What you will do: State the number of lines in the material below that contain the word "yields", without any other text.

Input data:
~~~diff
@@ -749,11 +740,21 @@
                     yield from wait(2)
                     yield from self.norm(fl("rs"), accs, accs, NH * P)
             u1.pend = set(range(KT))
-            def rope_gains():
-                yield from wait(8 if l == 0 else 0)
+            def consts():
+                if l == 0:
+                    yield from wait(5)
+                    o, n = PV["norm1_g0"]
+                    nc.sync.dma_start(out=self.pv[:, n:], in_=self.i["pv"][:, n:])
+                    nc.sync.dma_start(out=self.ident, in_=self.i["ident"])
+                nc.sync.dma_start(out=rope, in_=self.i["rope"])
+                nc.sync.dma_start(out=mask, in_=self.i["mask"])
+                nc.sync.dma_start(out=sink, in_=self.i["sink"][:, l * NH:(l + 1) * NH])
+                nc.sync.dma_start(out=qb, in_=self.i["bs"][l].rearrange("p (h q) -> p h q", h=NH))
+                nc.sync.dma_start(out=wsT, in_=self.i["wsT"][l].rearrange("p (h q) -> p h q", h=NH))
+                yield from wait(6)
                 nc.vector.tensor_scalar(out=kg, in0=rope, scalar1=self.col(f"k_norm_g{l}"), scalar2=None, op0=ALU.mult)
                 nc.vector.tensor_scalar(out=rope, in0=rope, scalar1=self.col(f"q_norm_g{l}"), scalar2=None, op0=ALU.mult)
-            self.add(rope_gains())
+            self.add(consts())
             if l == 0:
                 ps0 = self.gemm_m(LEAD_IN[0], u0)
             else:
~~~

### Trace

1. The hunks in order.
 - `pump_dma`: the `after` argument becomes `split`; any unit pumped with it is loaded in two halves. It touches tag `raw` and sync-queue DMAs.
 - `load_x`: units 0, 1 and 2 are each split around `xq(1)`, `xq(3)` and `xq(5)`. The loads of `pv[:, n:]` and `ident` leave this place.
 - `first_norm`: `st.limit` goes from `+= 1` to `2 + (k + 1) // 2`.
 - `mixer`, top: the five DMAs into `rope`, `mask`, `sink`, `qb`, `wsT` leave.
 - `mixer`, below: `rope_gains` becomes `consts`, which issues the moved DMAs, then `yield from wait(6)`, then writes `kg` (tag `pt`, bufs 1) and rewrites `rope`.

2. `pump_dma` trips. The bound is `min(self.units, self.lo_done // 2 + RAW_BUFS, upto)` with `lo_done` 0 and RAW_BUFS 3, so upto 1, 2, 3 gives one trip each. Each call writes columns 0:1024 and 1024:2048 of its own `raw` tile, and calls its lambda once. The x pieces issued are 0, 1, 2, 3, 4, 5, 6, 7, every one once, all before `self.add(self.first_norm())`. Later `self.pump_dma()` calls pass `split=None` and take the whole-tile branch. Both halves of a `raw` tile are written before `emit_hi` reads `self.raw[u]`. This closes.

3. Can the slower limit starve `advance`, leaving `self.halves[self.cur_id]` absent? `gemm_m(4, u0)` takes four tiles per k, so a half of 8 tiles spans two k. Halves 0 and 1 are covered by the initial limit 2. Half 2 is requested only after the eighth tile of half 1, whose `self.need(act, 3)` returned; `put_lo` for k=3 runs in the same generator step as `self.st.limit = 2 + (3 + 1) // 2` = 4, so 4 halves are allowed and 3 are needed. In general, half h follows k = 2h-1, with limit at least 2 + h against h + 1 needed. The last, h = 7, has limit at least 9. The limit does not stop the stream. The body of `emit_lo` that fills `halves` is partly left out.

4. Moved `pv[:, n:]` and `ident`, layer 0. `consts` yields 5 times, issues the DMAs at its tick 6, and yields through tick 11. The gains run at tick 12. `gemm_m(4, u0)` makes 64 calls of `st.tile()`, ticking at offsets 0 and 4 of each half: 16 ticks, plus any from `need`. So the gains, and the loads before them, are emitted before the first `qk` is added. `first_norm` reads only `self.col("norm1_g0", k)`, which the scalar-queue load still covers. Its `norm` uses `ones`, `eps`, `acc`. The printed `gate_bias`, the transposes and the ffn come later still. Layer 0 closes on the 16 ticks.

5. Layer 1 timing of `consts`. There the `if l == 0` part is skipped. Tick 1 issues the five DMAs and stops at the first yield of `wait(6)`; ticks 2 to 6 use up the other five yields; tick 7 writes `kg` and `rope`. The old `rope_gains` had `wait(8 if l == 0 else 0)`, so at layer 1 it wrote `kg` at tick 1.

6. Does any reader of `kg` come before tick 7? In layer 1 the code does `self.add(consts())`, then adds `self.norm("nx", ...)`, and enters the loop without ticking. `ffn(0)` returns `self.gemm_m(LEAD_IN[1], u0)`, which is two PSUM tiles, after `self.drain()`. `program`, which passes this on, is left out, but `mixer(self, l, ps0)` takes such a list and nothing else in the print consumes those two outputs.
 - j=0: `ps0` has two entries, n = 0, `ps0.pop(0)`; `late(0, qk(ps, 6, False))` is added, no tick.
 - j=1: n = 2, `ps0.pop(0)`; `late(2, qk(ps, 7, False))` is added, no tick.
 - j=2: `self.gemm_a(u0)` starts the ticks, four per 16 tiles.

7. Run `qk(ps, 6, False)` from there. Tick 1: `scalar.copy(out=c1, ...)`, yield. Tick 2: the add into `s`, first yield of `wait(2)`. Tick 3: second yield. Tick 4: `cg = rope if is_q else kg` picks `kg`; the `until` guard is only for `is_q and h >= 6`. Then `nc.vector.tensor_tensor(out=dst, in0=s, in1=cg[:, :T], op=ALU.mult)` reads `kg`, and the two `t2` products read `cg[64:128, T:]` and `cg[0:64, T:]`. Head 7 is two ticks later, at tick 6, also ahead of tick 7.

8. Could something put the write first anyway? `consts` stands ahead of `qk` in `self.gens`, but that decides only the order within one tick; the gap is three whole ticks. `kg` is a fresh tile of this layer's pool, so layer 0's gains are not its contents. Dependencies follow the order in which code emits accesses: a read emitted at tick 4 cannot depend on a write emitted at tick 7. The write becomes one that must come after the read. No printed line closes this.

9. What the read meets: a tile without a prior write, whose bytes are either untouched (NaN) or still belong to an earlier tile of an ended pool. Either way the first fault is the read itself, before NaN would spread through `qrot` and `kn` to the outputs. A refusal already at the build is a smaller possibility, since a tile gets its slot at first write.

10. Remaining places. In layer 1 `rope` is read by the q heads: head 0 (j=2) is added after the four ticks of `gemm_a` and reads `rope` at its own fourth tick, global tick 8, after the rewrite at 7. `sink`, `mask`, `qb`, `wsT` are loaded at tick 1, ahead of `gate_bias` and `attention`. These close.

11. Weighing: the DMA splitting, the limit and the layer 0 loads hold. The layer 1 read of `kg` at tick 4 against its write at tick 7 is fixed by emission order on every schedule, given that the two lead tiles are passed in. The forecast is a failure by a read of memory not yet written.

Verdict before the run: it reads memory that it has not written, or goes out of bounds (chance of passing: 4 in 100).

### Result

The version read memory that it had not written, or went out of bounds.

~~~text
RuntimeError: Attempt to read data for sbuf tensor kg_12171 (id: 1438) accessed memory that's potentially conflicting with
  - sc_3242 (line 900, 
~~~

---

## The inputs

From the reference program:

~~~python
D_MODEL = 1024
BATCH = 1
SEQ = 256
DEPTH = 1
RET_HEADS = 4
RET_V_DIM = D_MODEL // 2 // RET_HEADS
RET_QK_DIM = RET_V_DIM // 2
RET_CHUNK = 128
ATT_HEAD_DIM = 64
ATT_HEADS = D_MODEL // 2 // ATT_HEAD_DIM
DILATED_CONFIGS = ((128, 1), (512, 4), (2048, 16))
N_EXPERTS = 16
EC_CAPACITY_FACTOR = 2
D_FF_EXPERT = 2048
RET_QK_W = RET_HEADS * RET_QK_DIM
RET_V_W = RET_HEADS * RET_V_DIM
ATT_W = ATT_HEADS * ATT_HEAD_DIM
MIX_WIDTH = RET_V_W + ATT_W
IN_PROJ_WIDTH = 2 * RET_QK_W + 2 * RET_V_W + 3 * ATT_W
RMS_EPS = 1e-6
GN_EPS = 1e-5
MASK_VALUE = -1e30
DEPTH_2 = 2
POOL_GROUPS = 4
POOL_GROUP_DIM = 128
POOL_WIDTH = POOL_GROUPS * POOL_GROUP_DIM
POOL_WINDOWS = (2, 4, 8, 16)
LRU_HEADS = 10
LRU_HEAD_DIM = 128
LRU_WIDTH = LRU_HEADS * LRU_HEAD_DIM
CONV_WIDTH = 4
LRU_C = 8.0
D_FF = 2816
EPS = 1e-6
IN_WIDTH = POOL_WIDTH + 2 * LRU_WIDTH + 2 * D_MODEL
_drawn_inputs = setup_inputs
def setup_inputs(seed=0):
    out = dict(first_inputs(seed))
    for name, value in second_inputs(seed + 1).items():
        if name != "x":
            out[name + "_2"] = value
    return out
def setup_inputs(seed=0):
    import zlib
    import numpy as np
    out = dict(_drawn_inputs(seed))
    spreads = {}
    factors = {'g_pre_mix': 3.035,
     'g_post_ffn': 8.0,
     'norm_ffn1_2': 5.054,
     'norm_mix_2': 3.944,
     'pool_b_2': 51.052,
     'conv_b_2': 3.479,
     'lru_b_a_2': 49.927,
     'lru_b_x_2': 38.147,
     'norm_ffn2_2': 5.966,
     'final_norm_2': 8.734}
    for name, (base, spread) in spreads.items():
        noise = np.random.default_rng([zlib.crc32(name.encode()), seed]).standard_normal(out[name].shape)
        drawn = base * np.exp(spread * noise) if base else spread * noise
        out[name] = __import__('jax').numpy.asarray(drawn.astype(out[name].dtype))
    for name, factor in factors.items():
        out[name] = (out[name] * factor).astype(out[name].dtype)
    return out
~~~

Answer space: 2